▼
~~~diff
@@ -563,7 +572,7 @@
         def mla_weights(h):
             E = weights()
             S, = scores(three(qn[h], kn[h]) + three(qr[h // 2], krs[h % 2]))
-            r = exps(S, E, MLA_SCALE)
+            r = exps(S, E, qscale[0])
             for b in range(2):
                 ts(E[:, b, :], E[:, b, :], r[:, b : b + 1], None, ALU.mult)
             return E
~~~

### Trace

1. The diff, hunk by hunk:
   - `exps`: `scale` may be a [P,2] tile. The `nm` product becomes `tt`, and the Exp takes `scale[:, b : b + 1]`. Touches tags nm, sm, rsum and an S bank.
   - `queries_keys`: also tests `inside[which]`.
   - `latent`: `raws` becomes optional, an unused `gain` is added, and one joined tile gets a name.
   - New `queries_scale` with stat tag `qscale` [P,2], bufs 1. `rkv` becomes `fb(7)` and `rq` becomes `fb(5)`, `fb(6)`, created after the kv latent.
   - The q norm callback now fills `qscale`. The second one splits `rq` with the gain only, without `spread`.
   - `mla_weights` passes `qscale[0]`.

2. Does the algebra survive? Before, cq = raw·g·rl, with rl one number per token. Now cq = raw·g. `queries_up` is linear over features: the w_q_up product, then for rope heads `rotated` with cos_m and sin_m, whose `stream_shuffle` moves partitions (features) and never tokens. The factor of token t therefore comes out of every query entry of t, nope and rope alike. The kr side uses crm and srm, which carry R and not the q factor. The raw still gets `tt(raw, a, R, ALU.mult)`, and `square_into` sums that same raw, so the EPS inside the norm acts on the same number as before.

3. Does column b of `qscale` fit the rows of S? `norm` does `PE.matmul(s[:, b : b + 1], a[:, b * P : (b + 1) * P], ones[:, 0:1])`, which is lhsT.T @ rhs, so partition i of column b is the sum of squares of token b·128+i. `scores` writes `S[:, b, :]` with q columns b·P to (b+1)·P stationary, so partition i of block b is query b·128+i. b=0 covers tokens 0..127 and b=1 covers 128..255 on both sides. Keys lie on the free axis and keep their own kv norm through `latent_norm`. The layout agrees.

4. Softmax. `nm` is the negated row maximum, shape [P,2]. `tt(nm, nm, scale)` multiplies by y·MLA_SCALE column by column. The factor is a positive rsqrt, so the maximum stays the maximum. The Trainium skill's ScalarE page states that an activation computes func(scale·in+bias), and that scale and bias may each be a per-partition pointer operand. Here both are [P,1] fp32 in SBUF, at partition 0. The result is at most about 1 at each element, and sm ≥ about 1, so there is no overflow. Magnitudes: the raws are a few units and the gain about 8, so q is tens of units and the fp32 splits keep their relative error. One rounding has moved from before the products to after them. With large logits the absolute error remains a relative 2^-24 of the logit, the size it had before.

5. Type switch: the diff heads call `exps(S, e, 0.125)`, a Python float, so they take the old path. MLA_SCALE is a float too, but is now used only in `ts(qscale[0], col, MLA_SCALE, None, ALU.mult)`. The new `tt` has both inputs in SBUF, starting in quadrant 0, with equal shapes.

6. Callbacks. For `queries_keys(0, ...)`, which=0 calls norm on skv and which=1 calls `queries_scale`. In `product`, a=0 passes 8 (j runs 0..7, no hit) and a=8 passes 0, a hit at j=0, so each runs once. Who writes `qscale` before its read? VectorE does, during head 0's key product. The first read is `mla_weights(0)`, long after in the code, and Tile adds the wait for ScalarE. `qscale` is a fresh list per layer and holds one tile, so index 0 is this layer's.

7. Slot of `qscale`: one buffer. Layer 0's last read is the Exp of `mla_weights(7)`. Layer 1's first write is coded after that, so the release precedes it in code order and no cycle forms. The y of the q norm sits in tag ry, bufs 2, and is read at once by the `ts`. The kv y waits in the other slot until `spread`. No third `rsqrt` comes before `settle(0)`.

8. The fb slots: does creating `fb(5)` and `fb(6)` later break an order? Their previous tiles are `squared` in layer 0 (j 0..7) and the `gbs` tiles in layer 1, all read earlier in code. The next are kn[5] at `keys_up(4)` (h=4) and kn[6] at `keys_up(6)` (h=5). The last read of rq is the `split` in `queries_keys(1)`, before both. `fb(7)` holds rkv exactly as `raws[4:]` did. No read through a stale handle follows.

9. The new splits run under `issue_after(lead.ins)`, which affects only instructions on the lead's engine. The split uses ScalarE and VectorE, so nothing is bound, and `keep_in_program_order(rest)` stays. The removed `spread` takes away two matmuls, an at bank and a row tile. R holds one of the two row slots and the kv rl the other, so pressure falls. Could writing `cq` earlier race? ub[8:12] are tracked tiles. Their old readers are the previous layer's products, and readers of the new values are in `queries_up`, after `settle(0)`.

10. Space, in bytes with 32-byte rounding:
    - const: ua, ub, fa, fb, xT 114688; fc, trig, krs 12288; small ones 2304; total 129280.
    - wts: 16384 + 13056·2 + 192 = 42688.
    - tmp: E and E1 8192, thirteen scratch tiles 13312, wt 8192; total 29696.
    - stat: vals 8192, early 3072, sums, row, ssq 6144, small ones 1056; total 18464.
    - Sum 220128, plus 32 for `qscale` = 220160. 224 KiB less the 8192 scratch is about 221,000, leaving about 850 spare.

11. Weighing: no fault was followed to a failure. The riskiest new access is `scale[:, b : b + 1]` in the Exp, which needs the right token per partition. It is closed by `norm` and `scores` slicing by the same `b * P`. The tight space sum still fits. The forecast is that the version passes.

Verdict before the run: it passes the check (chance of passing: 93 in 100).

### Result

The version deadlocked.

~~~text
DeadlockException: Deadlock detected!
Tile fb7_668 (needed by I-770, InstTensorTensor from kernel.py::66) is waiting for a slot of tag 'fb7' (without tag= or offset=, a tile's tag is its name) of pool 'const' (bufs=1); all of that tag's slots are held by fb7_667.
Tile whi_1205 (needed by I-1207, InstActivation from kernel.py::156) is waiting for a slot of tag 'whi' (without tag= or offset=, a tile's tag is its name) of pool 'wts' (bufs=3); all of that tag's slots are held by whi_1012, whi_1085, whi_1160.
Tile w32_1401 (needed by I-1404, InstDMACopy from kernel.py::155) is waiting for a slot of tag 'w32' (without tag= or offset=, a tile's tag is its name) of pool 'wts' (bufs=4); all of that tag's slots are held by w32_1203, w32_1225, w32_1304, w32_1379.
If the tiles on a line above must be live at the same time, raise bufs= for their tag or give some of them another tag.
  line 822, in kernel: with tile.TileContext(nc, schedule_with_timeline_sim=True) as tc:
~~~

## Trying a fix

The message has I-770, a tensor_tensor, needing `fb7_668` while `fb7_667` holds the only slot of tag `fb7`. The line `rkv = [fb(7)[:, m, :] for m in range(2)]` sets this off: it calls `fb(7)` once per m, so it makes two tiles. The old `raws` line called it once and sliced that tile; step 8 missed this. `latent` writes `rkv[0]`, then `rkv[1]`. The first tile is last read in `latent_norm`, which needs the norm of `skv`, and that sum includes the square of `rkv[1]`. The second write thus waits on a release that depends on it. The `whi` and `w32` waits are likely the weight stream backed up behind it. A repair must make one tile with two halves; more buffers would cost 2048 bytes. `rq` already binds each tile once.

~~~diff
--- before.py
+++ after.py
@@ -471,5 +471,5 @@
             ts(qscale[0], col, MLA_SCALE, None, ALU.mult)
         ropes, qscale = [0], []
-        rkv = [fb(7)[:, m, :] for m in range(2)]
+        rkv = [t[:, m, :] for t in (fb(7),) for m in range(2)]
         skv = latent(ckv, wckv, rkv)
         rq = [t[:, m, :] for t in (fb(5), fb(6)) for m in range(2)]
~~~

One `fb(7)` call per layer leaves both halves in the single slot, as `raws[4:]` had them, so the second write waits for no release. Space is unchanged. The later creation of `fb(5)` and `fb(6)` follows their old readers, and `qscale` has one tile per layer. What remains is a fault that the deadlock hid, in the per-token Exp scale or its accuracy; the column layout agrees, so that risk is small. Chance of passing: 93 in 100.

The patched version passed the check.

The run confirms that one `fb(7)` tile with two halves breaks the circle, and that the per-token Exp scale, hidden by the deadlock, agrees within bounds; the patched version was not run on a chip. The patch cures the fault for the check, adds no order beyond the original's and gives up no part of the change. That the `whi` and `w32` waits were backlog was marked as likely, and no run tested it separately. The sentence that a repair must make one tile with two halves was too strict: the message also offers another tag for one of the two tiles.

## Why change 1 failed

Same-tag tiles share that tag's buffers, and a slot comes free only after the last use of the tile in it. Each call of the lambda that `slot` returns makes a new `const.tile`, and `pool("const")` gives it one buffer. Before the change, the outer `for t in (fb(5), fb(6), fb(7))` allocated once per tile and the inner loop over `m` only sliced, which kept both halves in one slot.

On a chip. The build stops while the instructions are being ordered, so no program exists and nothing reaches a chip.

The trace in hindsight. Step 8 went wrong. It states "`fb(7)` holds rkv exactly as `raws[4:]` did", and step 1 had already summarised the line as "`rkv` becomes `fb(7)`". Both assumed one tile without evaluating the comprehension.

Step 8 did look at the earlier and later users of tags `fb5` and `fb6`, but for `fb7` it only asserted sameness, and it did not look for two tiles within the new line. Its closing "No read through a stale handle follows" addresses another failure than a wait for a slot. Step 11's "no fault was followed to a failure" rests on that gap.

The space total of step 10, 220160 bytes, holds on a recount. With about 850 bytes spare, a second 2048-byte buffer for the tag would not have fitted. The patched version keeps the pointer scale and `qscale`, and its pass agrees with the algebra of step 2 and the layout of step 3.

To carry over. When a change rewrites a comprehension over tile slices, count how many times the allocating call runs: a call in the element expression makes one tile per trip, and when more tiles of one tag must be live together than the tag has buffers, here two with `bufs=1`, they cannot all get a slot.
▲
TASK DETAILS: Copy exactly the opening line of the material, the line bearing "3. Does column", and every line between them. Include nothing else.

ANSWER SECTION:
~~~diff
@@ -563,7 +572,7 @@
         def mla_weights(h):
             E = weights()
             S, = scores(three(qn[h], kn[h]) + three(qr[h // 2], krs[h % 2]))
-            r = exps(S, E, MLA_SCALE)
+            r = exps(S, E, qscale[0])
             for b in range(2):
                 ts(E[:, b, :], E[:, b, :], r[:, b : b + 1], None, ALU.mult)
             return E
~~~

### Trace

1. The diff, hunk by hunk:
   - `exps`: `scale` may be a [P,2] tile. The `nm` product becomes `tt`, and the Exp takes `scale[:, b : b + 1]`. Touches tags nm, sm, rsum and an S bank.
   - `queries_keys`: also tests `inside[which]`.
   - `latent`: `raws` becomes optional, an unused `gain` is added, and one joined tile gets a name.
   - New `queries_scale` with stat tag `qscale` [P,2], bufs 1. `rkv` becomes `fb(7)` and `rq` becomes `fb(5)`, `fb(6)`, created after the kv latent.
   - The q norm callback now fills `qscale`. The second one splits `rq` with the gain only, without `spread`.
   - `mla_weights` passes `qscale[0]`.

2. Does the algebra survive? Before, cq = raw·g·rl, with rl one number per token. Now cq = raw·g. `queries_up` is linear over features: the w_q_up product, then for rope heads `rotated` with cos_m and sin_m, whose `stream_shuffle` moves partitions (features) and never tokens. The factor of token t therefore comes out of every query entry of t, nope and rope alike. The kr side uses crm and srm, which carry R and not the q factor. The raw still gets `tt(raw, a, R, ALU.mult)`, and `square_into` sums that same raw, so the EPS inside the norm acts on the same number as before.

3. Does column b of `qscale` fit the rows of S? `norm` does `PE.matmul(s[:, b : b + 1], a[:, b * P : (b + 1) * P], ones[:, 0:1])`, which is lhsT.T @ rhs, so partition i of column b is the sum of squares of token b·128+i. `scores` writes `S[:, b, :]` with q columns b·P to (b+1)·P stationary, so partition i of block b is query b·128+i. b=0 covers tokens 0..127 and b=1 covers 128..255 on both sides. Keys lie on the free axis and keep their own kv norm through `latent_norm`. The layout agrees.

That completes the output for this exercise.